(Given entries)

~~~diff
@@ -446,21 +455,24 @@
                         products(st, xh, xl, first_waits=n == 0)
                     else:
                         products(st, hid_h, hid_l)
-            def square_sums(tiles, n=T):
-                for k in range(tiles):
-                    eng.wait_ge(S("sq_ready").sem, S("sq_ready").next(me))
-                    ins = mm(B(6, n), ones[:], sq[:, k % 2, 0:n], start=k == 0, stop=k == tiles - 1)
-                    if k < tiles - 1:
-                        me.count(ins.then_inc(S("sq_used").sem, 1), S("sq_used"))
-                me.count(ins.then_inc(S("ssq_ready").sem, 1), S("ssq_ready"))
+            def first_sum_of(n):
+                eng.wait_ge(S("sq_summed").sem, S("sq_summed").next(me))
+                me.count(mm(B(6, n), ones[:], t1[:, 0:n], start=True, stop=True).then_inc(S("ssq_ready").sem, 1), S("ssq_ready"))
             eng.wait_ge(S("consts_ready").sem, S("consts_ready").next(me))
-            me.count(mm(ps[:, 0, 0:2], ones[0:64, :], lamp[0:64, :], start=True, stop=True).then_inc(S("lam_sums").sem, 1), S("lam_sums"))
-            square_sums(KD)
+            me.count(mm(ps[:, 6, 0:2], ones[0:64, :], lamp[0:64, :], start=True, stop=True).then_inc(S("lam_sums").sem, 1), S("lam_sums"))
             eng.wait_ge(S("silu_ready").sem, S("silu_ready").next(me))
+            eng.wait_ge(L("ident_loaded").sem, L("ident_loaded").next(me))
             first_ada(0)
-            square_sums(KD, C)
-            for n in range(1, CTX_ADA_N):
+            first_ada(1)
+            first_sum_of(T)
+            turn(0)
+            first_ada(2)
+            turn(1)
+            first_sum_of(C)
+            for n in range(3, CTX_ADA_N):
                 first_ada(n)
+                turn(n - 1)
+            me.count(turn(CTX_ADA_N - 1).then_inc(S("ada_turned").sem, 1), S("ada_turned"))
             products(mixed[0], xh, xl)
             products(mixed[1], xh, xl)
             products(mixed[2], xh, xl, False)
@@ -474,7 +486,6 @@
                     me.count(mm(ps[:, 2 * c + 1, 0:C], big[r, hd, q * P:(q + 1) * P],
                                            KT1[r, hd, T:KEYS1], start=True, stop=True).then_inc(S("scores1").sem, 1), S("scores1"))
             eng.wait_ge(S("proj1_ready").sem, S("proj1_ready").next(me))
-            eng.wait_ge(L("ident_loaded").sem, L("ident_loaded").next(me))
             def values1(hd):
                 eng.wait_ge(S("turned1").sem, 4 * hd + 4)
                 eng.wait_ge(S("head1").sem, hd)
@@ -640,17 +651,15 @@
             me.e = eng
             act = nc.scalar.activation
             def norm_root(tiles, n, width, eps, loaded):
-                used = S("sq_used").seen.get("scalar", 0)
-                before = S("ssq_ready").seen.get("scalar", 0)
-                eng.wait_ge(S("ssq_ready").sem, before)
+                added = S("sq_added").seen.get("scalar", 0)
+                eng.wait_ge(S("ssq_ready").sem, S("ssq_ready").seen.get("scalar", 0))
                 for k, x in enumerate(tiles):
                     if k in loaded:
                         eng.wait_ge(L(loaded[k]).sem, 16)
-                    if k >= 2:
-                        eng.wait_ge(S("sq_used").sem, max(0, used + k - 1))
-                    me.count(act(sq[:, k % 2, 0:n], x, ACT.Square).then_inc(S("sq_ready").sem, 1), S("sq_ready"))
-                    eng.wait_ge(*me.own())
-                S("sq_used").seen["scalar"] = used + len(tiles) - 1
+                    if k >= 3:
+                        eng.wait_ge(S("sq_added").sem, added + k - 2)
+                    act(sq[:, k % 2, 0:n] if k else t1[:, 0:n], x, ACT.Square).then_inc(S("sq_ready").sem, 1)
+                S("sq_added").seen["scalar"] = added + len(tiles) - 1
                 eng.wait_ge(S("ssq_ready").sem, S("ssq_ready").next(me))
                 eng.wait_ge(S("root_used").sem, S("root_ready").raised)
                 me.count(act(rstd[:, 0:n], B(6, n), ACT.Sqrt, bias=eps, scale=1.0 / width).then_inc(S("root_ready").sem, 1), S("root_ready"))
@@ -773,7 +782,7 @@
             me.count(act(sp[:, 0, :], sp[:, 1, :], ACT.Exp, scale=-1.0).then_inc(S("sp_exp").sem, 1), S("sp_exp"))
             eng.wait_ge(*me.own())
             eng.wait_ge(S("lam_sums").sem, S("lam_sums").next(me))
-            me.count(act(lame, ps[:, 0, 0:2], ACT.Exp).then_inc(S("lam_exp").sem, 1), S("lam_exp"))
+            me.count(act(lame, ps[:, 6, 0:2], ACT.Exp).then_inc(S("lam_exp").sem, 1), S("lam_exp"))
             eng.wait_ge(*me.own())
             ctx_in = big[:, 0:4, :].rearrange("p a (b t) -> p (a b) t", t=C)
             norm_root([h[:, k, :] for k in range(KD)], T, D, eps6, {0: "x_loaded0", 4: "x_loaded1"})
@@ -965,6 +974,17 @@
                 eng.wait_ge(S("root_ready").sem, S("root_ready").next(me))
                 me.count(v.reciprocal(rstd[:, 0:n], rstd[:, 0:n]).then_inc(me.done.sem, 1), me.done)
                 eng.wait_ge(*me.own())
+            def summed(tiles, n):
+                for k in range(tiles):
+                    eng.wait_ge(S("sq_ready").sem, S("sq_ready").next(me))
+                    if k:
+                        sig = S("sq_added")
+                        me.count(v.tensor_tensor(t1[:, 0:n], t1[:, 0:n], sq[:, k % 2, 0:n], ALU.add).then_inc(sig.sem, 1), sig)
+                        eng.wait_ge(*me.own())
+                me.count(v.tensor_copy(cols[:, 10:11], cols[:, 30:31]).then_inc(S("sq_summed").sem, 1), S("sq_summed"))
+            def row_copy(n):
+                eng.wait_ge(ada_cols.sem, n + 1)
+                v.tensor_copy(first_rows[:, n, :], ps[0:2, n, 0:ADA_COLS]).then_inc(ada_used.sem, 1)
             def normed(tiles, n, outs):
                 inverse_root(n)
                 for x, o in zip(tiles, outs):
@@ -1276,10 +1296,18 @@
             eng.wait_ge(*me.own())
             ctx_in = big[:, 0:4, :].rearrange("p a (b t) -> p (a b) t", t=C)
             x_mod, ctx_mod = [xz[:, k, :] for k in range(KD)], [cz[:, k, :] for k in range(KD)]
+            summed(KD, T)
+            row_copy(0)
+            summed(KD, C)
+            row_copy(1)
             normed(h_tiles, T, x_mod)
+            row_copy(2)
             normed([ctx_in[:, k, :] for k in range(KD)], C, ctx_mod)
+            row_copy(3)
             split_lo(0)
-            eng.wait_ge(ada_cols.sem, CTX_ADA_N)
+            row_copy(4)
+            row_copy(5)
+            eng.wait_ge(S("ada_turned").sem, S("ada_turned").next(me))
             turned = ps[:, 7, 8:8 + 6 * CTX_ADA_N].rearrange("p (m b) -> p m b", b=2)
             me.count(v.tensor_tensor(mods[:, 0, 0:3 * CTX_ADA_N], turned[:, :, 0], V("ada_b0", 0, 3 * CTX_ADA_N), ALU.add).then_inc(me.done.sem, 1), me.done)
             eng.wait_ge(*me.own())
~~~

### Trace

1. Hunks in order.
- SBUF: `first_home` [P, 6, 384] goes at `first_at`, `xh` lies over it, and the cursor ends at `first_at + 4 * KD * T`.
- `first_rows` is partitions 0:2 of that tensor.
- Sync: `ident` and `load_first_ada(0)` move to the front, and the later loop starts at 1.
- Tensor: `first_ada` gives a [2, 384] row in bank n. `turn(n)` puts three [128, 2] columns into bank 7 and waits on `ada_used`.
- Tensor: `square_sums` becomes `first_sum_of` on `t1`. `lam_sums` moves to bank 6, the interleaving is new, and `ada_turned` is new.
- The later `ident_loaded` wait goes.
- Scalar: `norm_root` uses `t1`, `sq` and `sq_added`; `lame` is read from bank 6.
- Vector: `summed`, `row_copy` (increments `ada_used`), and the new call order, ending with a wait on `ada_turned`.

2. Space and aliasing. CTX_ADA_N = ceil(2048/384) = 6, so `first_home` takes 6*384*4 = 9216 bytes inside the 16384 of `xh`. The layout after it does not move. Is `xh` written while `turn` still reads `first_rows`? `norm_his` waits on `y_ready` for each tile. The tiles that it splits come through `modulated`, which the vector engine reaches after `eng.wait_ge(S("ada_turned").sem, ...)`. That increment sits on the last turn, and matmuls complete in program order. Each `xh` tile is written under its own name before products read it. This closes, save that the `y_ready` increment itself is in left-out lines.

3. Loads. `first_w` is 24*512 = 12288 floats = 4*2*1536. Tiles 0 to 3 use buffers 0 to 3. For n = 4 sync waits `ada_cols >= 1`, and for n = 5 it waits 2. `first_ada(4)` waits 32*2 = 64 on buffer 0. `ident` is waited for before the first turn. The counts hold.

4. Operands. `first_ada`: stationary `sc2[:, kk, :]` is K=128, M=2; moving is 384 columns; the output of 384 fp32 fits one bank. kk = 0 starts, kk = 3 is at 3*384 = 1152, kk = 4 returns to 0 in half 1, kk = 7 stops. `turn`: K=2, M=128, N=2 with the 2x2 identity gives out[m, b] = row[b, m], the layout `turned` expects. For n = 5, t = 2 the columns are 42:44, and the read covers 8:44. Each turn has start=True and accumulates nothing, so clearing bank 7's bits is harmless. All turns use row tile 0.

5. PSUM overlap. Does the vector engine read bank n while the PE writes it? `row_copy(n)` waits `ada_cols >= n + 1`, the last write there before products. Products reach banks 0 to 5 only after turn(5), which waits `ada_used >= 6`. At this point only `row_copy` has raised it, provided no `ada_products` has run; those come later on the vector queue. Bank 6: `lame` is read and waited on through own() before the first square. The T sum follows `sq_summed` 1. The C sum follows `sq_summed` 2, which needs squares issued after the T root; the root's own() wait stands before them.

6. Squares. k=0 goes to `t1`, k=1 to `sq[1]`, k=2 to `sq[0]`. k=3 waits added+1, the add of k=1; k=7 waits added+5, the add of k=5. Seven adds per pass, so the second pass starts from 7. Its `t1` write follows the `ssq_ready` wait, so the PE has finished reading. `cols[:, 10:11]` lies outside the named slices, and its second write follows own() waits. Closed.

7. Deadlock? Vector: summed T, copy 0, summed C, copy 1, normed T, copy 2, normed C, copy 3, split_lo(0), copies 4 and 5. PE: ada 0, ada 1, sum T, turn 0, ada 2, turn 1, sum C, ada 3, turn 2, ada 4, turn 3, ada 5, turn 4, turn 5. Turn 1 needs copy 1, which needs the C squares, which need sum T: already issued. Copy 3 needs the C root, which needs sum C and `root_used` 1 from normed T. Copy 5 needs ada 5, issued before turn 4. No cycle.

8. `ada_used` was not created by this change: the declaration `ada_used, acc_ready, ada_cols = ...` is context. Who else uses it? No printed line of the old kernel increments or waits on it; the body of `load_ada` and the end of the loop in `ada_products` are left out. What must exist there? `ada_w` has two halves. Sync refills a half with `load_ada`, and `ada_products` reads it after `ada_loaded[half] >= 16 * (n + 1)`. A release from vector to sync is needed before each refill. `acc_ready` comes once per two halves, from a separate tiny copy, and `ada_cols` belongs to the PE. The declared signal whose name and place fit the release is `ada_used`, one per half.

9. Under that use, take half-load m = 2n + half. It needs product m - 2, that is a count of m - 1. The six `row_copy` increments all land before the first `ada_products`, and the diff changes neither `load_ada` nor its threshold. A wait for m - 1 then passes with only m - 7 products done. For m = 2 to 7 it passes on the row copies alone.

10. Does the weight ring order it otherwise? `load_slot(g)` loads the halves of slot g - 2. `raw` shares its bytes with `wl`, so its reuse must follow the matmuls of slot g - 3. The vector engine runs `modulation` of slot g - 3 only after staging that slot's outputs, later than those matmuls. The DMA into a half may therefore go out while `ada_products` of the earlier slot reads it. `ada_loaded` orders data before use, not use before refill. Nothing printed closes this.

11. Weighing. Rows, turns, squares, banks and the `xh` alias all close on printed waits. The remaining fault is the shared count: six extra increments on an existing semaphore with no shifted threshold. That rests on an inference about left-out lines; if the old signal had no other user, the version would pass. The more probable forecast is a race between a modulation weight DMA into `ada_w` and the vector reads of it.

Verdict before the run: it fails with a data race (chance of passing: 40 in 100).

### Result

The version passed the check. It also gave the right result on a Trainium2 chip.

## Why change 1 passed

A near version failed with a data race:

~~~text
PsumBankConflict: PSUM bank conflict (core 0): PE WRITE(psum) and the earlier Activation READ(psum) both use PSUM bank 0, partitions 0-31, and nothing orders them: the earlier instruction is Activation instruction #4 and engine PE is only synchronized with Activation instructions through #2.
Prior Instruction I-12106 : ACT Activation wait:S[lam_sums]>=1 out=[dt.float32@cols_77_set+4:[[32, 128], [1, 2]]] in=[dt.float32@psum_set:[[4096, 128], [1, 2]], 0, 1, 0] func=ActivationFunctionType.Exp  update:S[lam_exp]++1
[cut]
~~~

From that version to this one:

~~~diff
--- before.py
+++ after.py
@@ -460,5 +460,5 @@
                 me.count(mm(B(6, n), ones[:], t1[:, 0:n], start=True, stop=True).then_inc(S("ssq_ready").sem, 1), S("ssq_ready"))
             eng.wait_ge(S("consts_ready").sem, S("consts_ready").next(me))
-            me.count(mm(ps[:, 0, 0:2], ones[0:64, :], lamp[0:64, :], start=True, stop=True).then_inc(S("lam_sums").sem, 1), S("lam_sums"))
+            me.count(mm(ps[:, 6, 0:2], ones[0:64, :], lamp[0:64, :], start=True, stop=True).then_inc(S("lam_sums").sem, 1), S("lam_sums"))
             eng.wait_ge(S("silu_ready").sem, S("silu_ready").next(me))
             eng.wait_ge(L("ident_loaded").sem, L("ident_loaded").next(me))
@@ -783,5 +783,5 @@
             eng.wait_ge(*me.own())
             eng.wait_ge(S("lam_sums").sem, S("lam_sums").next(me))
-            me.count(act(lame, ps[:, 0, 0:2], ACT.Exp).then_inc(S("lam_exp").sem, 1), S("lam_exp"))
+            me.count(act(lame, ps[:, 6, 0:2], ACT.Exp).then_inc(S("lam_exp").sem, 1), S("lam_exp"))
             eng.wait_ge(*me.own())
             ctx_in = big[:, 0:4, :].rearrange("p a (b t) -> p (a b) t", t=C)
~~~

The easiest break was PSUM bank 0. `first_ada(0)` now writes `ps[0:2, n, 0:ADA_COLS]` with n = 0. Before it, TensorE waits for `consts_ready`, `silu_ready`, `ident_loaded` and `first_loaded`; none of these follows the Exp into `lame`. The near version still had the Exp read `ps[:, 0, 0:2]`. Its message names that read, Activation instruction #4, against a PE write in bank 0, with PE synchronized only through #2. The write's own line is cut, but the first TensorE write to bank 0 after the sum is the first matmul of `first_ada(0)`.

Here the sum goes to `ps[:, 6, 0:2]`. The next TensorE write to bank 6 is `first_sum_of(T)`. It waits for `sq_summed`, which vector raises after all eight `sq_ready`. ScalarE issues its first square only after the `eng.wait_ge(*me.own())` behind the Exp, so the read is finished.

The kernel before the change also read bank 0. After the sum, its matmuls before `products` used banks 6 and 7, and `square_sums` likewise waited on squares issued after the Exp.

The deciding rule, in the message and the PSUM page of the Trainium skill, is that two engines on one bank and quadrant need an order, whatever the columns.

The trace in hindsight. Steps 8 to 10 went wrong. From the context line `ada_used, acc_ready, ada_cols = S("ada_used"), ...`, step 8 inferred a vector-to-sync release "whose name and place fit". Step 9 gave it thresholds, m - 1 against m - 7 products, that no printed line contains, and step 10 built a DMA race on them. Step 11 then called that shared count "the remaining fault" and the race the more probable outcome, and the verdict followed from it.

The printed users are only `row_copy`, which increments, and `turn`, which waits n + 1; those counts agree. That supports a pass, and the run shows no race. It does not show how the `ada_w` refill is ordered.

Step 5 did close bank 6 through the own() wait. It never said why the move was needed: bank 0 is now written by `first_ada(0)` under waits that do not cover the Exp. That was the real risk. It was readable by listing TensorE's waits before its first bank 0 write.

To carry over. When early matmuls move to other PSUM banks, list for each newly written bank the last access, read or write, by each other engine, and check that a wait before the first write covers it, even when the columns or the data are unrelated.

(End Given entries)

■ Task statement ■
In your answer, include only the lines above starting at the line that holds "[2, 384] row" and ending at the line that holds "row tile 0.", copied exactly.

■ Solution ■
- Tensor: `first_ada` gives a [2, 384] row in bank n. `turn(n)` puts three [128, 2] columns into bank 7 and waits on `ada_used`.
- Tensor: `square_sums` becomes `first_sum_of` on `t1`. `lam_sums` moves to bank 6, the interleaving is new, and `ada_turned` is new.
- The later `ident_loaded` wait goes.
- Scalar: `norm_root` uses `t1`, `sq` and `sq_added`; `lame` is read from bank 6.
- Vector: `summed`, `row_copy` (increments `ada_used`), and the new call order, ending with a wait on `ada_turned`.

2. Space and aliasing. CTX_ADA_N = ceil(2048/384) = 6, so `first_home` takes 6*384*4 = 9216 bytes inside the 16384 of `xh`. The layout after it does not move. Is `xh` written while `turn` still reads `first_rows`? `norm_his` waits on `y_ready` for each tile. The tiles that it splits come through `modulated`, which the vector engine reaches after `eng.wait_ge(S("ada_turned").sem, ...)`. That increment sits on the last turn, and matmuls complete in program order. Each `xh` tile is written under its own name before products read it. This closes, save that the `y_ready` increment itself is in left-out lines.

3. Loads. `first_w` is 24*512 = 12288 floats = 4*2*1536. Tiles 0 to 3 use buffers 0 to 3. For n = 4 sync waits `ada_cols >= 1`, and for n = 5 it waits 2. `first_ada(4)` waits 32*2 = 64 on buffer 0. `ident` is waited for before the first turn. The counts hold.

4. Operands. `first_ada`: stationary `sc2[:, kk, :]` is K=128, M=2; moving is 384 columns; the output of 384 fp32 fits one bank. kk = 0 starts, kk = 3 is at 3*384 = 1152, kk = 4 returns to 0 in half 1, kk = 7 stops. `turn`: K=2, M=128, N=2 with the 2x2 identity gives out[m, b] = row[b, m], the layout `turned` expects. For n = 5, t = 2 the columns are 42:44, and the read covers 8:44. Each turn has start=True and accumulates nothing, so clearing bank 7's bits is harmless. All turns use row tile 0.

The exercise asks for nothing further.